Go line by line through the data below and work out how many lines contain "moves"; the answer is that number alone.

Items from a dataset
━━━━
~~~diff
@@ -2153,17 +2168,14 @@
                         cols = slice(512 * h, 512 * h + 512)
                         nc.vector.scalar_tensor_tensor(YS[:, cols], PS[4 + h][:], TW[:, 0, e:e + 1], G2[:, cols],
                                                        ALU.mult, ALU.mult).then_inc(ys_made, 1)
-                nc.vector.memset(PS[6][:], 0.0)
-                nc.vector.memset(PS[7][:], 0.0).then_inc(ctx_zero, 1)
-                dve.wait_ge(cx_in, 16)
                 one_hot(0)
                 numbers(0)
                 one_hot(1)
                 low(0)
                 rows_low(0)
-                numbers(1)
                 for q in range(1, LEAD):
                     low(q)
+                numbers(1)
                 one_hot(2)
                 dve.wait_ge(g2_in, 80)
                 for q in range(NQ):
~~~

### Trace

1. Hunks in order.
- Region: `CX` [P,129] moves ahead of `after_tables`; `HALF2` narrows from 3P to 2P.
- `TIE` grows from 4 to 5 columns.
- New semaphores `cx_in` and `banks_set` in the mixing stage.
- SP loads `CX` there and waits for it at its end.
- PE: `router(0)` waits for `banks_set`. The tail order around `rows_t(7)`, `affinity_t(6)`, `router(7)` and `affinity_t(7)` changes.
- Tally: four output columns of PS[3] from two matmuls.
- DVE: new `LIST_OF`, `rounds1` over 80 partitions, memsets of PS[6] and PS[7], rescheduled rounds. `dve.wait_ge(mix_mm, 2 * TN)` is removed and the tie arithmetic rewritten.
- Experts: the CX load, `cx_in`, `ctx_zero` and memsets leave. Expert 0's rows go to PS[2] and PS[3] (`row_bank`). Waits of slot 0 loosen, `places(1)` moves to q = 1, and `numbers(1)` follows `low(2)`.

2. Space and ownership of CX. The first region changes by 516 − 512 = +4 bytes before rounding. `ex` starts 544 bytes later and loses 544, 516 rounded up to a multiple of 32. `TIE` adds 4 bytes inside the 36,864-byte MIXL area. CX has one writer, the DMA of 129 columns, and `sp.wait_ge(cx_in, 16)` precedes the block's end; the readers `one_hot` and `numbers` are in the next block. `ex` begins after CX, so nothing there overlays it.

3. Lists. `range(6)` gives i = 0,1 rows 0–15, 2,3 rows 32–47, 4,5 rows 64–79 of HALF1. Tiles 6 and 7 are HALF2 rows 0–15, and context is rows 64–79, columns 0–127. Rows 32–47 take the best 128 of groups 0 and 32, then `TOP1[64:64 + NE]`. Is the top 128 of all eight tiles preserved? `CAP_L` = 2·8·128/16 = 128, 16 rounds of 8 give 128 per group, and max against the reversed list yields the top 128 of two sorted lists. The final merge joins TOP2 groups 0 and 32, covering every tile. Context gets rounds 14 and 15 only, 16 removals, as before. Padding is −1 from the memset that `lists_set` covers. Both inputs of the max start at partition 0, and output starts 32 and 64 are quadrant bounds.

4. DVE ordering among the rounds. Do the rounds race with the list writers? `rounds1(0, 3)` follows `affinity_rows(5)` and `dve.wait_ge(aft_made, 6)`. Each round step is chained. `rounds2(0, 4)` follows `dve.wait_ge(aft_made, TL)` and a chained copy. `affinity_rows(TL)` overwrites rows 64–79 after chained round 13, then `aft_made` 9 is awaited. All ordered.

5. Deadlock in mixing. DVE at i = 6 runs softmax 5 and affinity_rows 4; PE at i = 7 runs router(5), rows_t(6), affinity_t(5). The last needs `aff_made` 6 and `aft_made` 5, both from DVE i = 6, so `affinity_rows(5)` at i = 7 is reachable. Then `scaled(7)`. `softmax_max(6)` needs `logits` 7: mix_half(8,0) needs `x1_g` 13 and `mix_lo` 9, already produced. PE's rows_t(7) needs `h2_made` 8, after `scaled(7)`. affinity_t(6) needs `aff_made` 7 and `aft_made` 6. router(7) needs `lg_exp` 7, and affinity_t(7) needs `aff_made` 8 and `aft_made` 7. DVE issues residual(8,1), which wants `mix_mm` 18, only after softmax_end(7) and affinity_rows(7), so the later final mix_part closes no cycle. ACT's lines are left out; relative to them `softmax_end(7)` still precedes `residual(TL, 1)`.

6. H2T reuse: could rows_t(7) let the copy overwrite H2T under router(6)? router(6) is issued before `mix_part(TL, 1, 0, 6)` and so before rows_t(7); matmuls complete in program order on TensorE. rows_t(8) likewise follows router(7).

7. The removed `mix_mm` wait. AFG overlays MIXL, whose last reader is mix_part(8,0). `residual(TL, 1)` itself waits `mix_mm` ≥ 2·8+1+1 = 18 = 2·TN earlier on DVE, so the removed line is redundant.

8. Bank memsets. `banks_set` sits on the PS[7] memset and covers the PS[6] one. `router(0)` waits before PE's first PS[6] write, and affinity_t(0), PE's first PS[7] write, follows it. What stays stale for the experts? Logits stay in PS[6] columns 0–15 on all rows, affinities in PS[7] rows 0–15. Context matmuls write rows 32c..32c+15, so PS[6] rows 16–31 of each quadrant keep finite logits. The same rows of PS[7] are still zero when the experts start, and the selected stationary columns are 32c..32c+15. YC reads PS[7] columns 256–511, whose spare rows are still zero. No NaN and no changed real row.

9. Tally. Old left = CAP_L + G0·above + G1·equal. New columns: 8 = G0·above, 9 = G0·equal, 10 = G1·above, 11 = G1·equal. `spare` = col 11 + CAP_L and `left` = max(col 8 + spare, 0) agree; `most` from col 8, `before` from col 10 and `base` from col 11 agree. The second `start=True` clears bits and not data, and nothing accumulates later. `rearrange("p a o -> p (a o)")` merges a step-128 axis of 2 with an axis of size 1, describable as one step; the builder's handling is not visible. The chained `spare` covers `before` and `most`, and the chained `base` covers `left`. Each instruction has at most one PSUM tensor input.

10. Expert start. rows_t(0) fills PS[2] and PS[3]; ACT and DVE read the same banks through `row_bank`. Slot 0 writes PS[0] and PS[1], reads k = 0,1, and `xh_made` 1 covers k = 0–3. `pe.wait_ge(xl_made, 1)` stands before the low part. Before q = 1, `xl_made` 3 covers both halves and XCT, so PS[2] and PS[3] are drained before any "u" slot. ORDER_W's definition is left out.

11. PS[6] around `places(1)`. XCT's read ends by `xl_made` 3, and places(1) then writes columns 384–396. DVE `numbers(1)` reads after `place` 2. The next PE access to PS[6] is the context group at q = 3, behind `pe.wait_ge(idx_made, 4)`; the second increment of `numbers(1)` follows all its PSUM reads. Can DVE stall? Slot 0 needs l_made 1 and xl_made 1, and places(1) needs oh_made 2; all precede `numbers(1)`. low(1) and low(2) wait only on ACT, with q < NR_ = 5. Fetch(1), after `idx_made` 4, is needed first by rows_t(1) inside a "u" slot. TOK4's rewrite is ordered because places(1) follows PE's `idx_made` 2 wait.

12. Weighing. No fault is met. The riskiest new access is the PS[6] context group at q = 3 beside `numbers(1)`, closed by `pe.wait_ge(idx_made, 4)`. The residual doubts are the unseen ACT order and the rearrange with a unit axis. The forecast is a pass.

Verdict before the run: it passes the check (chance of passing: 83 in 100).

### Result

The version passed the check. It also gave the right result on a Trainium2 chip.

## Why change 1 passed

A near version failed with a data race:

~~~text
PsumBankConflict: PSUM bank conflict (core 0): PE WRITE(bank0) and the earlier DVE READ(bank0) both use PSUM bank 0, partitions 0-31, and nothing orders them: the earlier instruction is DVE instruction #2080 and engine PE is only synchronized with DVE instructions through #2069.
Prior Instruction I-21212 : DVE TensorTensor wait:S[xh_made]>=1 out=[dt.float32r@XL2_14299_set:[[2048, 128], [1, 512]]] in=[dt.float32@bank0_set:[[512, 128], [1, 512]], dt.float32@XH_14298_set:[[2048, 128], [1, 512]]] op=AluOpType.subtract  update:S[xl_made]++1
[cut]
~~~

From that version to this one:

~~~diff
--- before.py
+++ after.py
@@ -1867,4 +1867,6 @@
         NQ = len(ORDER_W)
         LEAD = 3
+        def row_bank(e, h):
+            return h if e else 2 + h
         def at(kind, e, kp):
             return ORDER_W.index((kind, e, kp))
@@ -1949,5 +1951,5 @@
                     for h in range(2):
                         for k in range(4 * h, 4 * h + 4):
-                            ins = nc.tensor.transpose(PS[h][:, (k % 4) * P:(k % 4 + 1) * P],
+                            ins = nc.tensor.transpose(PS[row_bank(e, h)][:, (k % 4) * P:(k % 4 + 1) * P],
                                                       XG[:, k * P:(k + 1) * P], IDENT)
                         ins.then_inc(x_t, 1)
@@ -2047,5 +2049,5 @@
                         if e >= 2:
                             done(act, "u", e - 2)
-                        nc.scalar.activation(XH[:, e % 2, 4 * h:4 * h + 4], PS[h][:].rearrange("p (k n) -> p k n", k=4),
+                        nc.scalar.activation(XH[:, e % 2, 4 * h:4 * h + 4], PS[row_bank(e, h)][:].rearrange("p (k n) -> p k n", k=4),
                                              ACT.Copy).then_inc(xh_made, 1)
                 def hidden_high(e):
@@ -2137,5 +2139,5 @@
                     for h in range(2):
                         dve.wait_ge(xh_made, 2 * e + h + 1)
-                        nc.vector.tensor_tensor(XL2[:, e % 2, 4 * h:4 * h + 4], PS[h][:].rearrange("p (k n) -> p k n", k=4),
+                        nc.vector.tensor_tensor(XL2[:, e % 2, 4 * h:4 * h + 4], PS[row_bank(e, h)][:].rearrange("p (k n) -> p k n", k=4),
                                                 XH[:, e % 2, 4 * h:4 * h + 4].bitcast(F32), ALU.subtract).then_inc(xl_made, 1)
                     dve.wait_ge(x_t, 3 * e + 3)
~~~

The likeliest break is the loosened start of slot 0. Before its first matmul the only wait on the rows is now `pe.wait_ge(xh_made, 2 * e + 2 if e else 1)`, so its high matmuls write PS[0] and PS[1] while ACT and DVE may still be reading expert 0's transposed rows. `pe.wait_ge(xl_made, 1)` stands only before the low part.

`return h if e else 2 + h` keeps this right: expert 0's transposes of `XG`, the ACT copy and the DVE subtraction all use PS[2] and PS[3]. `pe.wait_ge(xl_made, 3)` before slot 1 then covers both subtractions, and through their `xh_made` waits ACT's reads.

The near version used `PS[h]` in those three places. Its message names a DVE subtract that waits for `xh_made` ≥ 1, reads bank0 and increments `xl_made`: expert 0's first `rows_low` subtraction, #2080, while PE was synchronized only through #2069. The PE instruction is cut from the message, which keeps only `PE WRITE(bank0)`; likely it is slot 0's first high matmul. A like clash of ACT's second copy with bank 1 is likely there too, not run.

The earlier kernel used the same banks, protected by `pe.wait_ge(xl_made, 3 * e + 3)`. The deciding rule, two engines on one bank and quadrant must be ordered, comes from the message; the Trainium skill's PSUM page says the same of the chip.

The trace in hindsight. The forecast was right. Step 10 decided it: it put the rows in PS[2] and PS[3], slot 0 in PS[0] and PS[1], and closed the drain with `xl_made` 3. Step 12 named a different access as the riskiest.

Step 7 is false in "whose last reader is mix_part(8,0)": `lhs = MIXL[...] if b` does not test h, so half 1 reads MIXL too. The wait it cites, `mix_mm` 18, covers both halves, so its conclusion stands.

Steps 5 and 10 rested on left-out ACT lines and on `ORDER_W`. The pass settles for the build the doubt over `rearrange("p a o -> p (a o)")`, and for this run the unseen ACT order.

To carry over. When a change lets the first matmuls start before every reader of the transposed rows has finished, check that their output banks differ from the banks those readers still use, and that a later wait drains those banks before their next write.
━━━━
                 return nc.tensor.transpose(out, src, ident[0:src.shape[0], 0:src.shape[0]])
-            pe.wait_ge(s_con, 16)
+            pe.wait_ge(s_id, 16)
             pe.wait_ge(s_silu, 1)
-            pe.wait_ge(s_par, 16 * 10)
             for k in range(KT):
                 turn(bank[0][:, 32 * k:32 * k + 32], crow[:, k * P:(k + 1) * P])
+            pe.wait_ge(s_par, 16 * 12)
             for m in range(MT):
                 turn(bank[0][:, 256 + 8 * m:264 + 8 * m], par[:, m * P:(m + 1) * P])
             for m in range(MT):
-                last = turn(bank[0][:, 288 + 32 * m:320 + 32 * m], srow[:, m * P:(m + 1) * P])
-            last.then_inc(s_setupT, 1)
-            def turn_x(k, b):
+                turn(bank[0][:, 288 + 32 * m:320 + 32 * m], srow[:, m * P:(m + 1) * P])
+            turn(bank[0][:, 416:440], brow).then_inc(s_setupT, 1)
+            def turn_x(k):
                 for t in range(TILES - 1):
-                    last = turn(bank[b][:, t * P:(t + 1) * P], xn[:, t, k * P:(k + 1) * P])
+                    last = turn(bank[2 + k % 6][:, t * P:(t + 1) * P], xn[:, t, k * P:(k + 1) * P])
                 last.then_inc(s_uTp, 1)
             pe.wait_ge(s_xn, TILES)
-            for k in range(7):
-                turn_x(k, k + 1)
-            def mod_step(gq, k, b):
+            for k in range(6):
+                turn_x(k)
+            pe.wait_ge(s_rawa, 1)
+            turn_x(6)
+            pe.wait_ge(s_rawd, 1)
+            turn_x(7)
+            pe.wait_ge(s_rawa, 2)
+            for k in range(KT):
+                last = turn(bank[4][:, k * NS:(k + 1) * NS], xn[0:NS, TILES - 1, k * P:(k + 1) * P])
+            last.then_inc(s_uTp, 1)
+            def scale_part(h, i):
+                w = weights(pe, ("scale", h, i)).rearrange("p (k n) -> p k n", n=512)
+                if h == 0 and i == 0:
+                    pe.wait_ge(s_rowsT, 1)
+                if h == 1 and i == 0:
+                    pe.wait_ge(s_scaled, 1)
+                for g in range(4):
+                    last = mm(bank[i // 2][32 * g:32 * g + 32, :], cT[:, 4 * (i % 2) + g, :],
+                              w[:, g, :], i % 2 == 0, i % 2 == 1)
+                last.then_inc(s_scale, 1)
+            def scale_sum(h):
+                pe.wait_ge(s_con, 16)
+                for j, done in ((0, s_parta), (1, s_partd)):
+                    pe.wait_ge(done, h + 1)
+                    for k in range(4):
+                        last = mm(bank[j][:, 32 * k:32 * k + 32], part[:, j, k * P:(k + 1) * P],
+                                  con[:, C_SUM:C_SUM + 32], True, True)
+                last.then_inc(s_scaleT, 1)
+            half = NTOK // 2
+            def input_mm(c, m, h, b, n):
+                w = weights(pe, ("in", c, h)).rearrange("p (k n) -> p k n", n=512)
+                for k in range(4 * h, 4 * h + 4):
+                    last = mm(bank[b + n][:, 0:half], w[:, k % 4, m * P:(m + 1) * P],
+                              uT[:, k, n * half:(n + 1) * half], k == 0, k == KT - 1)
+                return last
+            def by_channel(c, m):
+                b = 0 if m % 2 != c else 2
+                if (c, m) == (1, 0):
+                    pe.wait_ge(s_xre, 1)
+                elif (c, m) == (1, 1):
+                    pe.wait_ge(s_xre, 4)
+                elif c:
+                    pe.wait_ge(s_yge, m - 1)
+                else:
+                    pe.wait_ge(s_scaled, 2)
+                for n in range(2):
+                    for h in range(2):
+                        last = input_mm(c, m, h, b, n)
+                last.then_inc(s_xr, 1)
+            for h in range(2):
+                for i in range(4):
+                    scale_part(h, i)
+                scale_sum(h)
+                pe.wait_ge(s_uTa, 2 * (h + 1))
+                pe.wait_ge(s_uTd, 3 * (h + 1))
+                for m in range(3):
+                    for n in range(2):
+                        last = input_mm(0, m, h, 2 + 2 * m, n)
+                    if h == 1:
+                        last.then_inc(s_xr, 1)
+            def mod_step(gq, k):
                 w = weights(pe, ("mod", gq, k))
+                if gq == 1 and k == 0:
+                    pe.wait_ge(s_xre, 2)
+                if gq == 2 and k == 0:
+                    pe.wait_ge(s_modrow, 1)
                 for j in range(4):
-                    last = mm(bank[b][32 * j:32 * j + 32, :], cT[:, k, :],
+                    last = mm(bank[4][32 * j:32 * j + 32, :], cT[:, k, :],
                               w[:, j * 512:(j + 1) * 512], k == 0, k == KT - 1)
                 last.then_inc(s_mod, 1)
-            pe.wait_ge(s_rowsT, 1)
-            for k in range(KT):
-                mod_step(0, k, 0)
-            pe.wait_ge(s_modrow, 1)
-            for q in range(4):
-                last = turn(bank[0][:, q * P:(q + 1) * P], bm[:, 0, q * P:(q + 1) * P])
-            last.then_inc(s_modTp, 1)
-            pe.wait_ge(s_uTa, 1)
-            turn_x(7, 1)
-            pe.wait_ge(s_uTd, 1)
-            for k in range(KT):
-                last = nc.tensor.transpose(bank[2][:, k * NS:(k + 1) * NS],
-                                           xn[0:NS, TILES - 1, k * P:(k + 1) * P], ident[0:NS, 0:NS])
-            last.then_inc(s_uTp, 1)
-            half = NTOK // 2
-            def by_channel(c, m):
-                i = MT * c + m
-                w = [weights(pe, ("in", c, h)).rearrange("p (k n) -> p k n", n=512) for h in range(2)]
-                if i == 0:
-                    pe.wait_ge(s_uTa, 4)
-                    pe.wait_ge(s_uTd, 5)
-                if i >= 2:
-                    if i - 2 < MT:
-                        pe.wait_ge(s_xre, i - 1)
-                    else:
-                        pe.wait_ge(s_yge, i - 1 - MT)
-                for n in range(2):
━━━━
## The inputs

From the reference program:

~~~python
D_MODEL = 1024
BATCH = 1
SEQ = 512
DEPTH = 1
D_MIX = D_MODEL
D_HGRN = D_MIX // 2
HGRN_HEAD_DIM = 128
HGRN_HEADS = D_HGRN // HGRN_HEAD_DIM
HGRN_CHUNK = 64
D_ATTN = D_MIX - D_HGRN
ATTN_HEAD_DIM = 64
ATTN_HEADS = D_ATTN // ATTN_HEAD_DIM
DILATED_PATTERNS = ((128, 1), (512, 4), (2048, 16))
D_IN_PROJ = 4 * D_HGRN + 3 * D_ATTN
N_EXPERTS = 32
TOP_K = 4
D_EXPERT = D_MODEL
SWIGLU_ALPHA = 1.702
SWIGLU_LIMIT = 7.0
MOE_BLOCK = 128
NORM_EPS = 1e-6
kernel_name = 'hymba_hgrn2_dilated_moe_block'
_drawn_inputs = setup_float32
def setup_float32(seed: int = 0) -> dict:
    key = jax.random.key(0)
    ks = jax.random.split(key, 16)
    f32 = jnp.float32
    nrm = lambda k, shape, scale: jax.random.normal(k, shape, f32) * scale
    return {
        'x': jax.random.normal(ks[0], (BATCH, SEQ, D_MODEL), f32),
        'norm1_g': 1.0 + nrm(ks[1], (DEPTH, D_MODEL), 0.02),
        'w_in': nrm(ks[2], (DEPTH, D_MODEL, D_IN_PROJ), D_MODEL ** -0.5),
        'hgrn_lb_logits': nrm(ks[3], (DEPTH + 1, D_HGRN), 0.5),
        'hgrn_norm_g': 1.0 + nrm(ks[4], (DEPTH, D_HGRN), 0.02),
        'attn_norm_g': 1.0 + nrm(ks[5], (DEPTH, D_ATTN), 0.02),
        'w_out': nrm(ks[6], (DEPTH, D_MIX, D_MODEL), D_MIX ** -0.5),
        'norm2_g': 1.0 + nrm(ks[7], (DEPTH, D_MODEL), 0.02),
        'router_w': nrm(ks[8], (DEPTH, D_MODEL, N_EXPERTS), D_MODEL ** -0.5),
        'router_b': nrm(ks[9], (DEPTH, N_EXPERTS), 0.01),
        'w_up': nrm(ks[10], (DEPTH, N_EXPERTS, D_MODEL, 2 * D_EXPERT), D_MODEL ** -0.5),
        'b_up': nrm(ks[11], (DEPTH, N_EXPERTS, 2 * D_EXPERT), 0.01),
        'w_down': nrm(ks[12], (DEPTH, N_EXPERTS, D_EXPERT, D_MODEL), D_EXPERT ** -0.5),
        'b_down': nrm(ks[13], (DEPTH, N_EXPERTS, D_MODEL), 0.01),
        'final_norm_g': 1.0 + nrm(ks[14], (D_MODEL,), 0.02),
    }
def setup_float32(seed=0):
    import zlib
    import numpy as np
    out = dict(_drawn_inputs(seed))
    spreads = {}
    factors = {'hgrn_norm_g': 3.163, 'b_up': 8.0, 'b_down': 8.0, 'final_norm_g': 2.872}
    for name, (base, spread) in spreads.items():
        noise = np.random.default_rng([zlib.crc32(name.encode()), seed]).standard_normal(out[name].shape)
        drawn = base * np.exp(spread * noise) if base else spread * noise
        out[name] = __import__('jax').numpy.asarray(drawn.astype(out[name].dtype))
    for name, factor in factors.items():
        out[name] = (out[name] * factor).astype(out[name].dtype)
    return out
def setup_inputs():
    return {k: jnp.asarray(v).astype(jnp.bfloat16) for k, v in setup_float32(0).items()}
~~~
━━━━
Task solution →
2